### BRIEF
Of the entries below, copy only those lines that contain the word "lambda".

(Records from a data source)
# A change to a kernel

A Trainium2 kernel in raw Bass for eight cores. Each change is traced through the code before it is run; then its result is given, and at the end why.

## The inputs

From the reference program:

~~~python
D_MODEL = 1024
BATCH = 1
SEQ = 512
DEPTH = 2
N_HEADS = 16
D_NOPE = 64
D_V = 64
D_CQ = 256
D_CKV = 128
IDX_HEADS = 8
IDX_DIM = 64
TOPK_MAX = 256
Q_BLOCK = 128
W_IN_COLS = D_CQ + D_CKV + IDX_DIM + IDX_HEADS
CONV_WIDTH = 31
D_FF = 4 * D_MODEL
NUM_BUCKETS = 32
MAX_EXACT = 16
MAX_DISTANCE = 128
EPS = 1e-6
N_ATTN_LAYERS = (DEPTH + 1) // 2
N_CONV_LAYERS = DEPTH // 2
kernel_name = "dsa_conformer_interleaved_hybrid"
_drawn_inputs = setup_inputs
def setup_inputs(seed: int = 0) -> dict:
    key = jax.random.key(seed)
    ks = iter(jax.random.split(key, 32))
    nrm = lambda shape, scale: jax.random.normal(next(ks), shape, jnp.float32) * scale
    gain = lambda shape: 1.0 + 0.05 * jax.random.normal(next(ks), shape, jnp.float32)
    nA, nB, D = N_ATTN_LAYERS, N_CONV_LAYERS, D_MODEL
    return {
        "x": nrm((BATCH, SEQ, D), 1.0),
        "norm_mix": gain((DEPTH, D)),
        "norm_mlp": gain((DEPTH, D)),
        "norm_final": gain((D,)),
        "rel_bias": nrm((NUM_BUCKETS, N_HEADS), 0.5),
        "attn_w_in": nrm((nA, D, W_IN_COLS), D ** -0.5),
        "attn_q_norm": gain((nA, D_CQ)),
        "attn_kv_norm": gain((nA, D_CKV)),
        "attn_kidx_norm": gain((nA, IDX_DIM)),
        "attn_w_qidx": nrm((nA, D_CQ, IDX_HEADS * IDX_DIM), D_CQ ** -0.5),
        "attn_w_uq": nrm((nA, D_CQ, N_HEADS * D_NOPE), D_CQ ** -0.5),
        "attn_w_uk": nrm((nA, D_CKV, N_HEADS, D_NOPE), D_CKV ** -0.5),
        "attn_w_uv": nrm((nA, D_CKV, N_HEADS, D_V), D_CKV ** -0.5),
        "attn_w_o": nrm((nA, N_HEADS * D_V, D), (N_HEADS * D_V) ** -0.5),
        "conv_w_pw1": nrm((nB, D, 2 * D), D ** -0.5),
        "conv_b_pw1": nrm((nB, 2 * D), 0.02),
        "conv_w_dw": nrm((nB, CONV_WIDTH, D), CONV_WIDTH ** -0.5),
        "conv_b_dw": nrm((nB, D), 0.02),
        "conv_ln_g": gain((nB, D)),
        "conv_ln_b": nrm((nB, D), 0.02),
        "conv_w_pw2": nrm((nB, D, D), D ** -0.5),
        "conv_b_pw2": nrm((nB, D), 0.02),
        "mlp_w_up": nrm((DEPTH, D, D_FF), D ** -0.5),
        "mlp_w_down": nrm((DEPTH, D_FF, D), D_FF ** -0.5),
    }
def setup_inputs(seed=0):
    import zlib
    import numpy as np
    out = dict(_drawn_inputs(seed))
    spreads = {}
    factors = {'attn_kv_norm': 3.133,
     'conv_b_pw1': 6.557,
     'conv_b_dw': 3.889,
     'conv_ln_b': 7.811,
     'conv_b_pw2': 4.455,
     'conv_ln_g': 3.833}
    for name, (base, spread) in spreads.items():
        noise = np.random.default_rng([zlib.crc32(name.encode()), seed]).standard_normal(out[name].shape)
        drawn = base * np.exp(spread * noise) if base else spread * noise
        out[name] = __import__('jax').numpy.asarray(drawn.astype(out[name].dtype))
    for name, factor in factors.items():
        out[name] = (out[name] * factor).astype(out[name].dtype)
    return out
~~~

### RESULT
    nrm = lambda shape, scale: jax.random.normal(next(ks), shape, jnp.float32) * scale
    gain = lambda shape: 1.0 + 0.05 * jax.random.normal(next(ks), shape, jnp.float32)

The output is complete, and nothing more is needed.